== DATASET RECORDS

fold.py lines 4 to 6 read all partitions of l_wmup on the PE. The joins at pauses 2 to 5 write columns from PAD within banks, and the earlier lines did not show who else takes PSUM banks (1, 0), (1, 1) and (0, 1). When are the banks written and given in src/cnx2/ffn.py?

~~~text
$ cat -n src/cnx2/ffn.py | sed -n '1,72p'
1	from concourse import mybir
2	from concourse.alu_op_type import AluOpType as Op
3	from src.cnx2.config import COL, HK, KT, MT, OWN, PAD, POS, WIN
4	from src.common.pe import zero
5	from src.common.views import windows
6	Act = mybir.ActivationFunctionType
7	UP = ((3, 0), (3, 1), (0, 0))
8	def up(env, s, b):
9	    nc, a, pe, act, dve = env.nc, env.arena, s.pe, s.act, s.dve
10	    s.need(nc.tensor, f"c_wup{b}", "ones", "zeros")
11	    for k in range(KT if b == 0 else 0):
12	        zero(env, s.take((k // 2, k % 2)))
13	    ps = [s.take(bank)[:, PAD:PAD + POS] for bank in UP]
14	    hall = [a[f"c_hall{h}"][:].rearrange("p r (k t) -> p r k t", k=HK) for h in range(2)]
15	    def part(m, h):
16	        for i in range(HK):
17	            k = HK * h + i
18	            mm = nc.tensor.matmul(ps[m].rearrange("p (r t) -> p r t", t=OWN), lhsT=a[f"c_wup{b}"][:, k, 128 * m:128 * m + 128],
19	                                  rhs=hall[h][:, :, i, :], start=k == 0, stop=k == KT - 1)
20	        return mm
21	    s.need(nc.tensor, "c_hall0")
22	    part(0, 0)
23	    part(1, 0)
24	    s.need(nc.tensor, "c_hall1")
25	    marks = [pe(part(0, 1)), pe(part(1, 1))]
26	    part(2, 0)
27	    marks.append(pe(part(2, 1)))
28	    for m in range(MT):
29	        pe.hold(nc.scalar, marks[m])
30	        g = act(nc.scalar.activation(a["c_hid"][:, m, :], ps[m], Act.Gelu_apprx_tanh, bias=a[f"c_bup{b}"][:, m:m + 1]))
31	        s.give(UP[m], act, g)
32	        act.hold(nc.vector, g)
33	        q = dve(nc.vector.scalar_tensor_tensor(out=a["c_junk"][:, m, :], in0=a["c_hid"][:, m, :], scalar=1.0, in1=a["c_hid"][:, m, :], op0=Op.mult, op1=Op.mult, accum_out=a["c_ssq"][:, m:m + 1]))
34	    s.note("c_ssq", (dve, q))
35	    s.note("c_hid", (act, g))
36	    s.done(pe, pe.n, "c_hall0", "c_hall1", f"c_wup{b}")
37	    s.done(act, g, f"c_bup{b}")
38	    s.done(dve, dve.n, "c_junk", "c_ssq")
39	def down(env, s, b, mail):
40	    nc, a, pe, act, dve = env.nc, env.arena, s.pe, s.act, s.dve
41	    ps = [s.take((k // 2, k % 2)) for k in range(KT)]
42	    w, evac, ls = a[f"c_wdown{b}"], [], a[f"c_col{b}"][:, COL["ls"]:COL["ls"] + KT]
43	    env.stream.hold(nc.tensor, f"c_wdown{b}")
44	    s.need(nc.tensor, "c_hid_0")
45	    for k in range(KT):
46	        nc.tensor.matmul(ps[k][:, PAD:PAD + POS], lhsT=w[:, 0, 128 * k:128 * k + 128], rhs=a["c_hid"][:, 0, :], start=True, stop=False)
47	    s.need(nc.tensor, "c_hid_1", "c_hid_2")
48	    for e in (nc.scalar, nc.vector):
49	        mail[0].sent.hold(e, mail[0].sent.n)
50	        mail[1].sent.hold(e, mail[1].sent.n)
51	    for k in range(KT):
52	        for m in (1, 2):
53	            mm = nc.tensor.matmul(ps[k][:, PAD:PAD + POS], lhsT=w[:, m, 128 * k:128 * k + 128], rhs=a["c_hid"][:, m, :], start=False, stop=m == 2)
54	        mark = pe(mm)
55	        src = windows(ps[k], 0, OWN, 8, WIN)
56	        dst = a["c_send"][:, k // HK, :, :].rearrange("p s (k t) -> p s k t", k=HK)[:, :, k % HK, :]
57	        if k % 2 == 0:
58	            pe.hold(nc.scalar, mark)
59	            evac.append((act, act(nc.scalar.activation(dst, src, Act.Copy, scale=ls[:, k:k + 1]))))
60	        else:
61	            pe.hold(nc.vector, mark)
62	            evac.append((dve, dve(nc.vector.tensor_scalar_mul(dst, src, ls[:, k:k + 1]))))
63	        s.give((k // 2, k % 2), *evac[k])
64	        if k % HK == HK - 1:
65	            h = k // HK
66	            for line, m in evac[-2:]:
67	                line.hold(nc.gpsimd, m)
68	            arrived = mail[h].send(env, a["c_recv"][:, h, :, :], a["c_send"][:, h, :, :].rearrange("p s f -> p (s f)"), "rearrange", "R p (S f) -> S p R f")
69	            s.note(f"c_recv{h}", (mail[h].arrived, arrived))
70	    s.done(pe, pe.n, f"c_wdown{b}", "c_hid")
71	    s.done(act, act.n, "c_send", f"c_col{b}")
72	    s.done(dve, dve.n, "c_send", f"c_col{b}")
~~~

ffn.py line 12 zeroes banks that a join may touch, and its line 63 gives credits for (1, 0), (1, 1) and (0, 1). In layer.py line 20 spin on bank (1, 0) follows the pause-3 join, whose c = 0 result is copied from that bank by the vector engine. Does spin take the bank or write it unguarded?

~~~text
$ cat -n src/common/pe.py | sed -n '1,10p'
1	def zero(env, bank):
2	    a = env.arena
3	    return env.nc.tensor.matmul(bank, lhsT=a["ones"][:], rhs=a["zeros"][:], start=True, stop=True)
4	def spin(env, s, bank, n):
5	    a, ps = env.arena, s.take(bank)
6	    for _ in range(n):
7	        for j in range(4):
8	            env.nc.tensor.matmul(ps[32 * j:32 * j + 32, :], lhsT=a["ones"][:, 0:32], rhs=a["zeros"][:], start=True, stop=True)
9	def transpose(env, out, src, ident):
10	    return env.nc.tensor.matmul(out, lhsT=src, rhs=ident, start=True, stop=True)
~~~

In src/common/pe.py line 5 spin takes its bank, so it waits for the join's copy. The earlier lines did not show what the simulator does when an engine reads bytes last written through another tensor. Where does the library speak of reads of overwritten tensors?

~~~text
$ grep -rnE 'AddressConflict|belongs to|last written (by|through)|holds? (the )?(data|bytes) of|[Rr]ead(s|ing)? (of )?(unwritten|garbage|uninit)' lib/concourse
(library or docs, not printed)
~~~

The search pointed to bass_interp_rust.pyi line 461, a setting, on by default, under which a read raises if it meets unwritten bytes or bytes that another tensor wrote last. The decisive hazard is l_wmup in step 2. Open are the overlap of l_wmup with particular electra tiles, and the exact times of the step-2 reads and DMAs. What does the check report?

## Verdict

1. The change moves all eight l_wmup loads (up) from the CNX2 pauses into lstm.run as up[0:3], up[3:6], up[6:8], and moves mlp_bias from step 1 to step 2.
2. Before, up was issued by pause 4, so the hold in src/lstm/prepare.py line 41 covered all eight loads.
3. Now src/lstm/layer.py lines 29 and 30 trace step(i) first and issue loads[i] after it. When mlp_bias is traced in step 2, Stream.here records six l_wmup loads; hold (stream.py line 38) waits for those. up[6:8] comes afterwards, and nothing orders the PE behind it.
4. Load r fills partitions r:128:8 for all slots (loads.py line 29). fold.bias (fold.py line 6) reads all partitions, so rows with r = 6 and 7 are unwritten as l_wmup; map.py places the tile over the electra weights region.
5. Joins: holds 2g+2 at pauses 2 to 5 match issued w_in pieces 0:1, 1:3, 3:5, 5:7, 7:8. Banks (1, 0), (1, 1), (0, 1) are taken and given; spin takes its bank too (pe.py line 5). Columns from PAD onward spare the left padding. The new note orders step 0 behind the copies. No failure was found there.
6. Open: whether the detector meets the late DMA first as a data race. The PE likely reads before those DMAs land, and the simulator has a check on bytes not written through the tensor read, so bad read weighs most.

====

ABOUT THIS TASK:
When a line in the data above contains the string "append", copy that line.

RESPONSE AREA:
27	    marks.append(pe(part(2, 1)))
59	            evac.append((act, act(nc.scalar.activation(dst, src, Act.Copy, scale=ls[:, k:k + 1]))))
62	            evac.append((dve, dve(nc.vector.tensor_scalar_mul(dst, src, ls[:, k:k + 1]))))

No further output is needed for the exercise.